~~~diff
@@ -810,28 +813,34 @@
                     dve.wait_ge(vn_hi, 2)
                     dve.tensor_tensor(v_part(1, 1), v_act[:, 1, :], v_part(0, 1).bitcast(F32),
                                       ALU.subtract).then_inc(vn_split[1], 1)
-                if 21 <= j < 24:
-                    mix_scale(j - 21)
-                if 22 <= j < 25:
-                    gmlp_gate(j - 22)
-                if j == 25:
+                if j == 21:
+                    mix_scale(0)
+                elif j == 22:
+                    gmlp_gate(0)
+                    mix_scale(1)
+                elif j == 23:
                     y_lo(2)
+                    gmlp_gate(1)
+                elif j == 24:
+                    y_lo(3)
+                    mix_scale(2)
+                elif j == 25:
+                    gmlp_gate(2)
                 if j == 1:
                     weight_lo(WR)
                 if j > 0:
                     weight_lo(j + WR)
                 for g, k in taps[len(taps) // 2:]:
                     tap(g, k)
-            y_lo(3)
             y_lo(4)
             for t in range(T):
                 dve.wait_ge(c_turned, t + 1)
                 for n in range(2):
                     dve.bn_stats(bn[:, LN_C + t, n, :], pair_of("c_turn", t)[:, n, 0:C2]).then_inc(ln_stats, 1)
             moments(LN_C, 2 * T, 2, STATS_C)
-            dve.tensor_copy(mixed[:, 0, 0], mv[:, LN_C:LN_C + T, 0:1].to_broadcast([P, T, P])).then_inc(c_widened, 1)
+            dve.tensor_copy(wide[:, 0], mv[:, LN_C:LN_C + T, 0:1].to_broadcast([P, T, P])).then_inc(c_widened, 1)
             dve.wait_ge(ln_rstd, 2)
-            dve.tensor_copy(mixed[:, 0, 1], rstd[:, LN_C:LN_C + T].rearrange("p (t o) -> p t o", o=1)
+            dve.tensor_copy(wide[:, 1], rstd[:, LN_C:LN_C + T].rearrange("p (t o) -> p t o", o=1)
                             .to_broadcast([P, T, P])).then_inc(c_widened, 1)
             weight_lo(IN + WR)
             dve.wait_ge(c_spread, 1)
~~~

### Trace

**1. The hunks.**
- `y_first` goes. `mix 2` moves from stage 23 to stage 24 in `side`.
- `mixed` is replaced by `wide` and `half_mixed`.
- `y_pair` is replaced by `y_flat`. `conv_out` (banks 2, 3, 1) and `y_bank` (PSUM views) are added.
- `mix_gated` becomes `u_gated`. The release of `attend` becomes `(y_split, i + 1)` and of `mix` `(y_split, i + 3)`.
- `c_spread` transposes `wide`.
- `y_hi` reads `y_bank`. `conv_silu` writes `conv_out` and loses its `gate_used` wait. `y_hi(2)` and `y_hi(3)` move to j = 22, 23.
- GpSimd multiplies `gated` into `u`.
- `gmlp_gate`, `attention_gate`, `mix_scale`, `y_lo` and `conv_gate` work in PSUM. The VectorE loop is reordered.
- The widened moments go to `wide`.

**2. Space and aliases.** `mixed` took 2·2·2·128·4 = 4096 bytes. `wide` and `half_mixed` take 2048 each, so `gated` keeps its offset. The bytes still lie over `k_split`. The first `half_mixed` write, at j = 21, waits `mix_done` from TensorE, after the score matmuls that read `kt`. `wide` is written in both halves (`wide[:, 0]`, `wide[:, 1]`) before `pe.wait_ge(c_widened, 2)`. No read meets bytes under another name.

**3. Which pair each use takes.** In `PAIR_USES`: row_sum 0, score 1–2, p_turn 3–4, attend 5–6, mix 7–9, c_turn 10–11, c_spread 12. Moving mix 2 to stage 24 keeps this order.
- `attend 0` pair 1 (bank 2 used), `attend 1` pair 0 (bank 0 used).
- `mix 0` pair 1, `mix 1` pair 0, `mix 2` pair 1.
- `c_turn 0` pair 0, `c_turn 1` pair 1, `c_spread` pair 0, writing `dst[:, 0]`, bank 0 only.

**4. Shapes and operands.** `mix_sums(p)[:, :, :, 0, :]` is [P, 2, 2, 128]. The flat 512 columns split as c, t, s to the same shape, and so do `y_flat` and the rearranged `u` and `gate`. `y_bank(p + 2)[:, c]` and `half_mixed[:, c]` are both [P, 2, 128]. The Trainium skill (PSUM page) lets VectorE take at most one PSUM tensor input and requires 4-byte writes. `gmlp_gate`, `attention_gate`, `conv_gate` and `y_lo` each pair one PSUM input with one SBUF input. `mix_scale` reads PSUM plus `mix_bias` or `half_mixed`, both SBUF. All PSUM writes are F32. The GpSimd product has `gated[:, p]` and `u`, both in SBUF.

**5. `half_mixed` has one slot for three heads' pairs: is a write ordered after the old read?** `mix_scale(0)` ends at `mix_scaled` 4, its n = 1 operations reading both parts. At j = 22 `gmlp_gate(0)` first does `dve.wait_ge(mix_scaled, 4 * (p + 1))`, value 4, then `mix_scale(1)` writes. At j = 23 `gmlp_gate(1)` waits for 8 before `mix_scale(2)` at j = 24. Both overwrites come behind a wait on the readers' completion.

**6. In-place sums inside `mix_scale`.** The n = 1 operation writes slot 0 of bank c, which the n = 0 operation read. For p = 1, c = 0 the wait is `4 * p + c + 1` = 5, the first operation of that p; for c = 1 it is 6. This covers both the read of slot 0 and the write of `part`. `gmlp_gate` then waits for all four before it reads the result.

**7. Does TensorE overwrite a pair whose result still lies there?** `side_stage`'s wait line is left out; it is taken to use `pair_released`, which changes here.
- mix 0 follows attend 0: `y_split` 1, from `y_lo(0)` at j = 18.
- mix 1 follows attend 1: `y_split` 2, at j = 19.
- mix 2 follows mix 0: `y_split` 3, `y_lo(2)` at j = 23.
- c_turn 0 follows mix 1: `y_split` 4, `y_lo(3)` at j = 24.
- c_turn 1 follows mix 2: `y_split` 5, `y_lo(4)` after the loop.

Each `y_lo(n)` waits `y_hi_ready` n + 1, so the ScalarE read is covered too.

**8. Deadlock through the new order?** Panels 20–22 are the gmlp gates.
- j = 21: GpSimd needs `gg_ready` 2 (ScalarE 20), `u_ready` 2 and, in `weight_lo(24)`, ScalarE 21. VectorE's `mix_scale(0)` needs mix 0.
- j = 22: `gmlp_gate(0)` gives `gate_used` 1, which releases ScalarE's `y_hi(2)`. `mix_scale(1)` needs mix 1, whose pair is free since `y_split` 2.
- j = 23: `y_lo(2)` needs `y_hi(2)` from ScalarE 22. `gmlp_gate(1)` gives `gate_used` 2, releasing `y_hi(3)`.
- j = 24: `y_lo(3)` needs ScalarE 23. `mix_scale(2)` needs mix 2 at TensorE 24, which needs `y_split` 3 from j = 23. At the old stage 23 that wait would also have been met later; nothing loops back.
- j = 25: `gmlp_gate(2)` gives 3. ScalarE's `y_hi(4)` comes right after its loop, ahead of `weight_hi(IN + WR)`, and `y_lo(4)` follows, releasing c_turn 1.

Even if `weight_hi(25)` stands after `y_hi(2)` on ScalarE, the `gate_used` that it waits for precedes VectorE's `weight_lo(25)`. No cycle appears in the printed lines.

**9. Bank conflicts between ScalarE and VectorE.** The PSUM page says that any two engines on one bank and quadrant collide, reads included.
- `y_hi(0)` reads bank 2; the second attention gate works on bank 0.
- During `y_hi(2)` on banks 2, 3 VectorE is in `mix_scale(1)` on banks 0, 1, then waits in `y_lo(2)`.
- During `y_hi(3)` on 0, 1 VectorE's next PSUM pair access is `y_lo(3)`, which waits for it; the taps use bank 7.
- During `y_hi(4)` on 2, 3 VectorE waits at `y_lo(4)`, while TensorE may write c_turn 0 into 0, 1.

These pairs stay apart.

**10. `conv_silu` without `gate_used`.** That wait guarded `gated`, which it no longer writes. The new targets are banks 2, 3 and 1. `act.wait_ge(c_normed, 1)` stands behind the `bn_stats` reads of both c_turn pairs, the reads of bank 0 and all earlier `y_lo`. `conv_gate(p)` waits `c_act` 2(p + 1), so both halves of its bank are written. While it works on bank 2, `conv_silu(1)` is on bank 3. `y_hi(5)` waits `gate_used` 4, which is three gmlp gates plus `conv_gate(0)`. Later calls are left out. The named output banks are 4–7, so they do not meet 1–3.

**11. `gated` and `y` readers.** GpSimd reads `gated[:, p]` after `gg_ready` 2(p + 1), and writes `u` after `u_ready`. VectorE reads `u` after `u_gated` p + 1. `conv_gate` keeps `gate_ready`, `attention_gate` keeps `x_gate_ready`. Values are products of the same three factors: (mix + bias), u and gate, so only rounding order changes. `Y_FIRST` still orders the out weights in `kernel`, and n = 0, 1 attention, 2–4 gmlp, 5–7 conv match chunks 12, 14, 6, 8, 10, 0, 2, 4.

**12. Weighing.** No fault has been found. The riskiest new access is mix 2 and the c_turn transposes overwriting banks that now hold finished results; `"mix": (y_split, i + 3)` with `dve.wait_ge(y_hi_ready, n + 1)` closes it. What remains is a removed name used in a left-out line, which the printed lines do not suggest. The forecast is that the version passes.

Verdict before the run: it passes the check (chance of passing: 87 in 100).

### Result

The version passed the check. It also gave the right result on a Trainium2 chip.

• WHAT THIS TASK INVOLVES
Taking the material above, extract exactly and only the lines from the line with "These pairs stay apart." to the line with "the version passes.", inclusive of both.

• ANSWER TO THIS EXERCISE
These pairs stay apart.

**10. `conv_silu` without `gate_used`.** That wait guarded `gated`, which it no longer writes. The new targets are banks 2, 3 and 1. `act.wait_ge(c_normed, 1)` stands behind the `bn_stats` reads of both c_turn pairs, the reads of bank 0 and all earlier `y_lo`. `conv_gate(p)` waits `c_act` 2(p + 1), so both halves of its bank are written. While it works on bank 2, `conv_silu(1)` is on bank 3. `y_hi(5)` waits `gate_used` 4, which is three gmlp gates plus `conv_gate(0)`. Later calls are left out. The named output banks are 4–7, so they do not meet 1–3.

**11. `gated` and `y` readers.** GpSimd reads `gated[:, p]` after `gg_ready` 2(p + 1), and writes `u` after `u_ready`. VectorE reads `u` after `u_gated` p + 1. `conv_gate` keeps `gate_ready`, `attention_gate` keeps `x_gate_ready`. Values are products of the same three factors: (mix + bias), u and gate, so only rounding order changes. `Y_FIRST` still orders the out weights in `kernel`, and n = 0, 1 attention, 2–4 gmlp, 5–7 conv match chunks 12, 14, 6, 8, 10, 0, 2, 4.

**12. Weighing.** No fault has been found. The riskiest new access is mix 2 and the c_turn transposes overwriting banks that now hold finished results; `"mix": (y_split, i + 3)` with `dve.wait_ge(y_hi_ready, n + 1)` closes it. What remains is a removed name used in a left-out line, which the printed lines do not suggest. The forecast is that the version passes.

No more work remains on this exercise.